* [SUPPLIED RECORDS]

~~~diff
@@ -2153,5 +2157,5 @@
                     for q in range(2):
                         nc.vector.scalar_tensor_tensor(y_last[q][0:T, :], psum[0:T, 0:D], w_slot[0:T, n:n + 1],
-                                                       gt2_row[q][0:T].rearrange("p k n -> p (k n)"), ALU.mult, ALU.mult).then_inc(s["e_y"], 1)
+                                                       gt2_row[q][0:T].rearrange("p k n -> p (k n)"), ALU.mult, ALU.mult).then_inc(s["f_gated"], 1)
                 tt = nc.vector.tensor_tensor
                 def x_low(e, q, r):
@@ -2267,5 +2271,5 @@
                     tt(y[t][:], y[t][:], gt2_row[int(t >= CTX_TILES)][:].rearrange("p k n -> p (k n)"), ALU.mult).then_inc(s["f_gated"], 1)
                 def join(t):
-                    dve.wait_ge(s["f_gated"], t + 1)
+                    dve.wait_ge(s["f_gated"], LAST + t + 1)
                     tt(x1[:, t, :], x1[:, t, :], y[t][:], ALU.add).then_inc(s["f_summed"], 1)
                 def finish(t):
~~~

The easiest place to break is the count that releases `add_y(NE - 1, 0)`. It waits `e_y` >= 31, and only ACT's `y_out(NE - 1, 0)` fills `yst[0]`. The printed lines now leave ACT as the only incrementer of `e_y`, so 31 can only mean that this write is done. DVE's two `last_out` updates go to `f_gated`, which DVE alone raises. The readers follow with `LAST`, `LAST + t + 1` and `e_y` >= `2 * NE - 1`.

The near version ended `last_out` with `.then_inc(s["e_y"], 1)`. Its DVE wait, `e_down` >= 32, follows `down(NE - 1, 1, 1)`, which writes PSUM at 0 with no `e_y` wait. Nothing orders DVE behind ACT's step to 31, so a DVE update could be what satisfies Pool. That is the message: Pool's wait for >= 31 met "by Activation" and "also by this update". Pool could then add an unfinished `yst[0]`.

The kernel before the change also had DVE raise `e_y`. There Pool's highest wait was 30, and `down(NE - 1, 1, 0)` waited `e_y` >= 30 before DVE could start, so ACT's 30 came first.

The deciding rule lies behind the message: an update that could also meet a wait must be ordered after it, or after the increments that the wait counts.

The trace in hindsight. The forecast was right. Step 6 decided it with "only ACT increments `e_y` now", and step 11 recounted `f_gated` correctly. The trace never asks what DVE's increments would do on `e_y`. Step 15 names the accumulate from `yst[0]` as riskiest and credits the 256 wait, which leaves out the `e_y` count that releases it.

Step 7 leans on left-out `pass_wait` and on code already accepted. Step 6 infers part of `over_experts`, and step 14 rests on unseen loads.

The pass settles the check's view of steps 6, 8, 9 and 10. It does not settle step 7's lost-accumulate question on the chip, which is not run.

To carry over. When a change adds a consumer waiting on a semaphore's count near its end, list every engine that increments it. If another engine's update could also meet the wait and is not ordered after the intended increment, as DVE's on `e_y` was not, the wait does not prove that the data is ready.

* [INSTRUCTIONS FOR THE TASK] Nothing in the records should be left out; write all of them out again exactly.

* [YOUR RESPONSE]
~~~diff
@@ -2153,5 +2157,5 @@
                     for q in range(2):
                         nc.vector.scalar_tensor_tensor(y_last[q][0:T, :], psum[0:T, 0:D], w_slot[0:T, n:n + 1],
-                                                       gt2_row[q][0:T].rearrange("p k n -> p (k n)"), ALU.mult, ALU.mult).then_inc(s["e_y"], 1)
+                                                       gt2_row[q][0:T].rearrange("p k n -> p (k n)"), ALU.mult, ALU.mult).then_inc(s["f_gated"], 1)
                 tt = nc.vector.tensor_tensor
                 def x_low(e, q, r):
@@ -2267,5 +2271,5 @@
                     tt(y[t][:], y[t][:], gt2_row[int(t >= CTX_TILES)][:].rearrange("p k n -> p (k n)"), ALU.mult).then_inc(s["f_gated"], 1)
                 def join(t):
-                    dve.wait_ge(s["f_gated"], t + 1)
+                    dve.wait_ge(s["f_gated"], LAST + t + 1)
                     tt(x1[:, t, :], x1[:, t, :], y[t][:], ALU.add).then_inc(s["f_summed"], 1)
                 def finish(t):
~~~

The easiest place to break is the count that releases `add_y(NE - 1, 0)`. It waits `e_y` >= 31, and only ACT's `y_out(NE - 1, 0)` fills `yst[0]`. The printed lines now leave ACT as the only incrementer of `e_y`, so 31 can only mean that this write is done. DVE's two `last_out` updates go to `f_gated`, which DVE alone raises. The readers follow with `LAST`, `LAST + t + 1` and `e_y` >= `2 * NE - 1`.

The near version ended `last_out` with `.then_inc(s["e_y"], 1)`. Its DVE wait, `e_down` >= 32, follows `down(NE - 1, 1, 1)`, which writes PSUM at 0 with no `e_y` wait. Nothing orders DVE behind ACT's step to 31, so a DVE update could be what satisfies Pool. That is the message: Pool's wait for >= 31 met "by Activation" and "also by this update". Pool could then add an unfinished `yst[0]`.

The kernel before the change also had DVE raise `e_y`. There Pool's highest wait was 30, and `down(NE - 1, 1, 0)` waited `e_y` >= 30 before DVE could start, so ACT's 30 came first.

The deciding rule lies behind the message: an update that could also meet a wait must be ordered after it, or after the increments that the wait counts.

The trace in hindsight. The forecast was right. Step 6 decided it with "only ACT increments `e_y` now", and step 11 recounted `f_gated` correctly. The trace never asks what DVE's increments would do on `e_y`. Step 15 names the accumulate from `yst[0]` as riskiest and credits the 256 wait, which leaves out the `e_y` count that releases it.

Step 7 leans on left-out `pass_wait` and on code already accepted. Step 6 infers part of `over_experts`, and step 14 rests on unseen loads.

The pass settles the check's view of steps 6, 8, 9 and 10. It does not settle step 7's lost-accumulate question on the chip, which is not run.

To carry over. When a change adds a consumer waiting on a semaphore's count near its end, list every engine that increments it. If another engine's update could also meet the wait and is not ordered after the intended increment, as DVE's on `e_y` was not, the wait does not prove that the data is ready.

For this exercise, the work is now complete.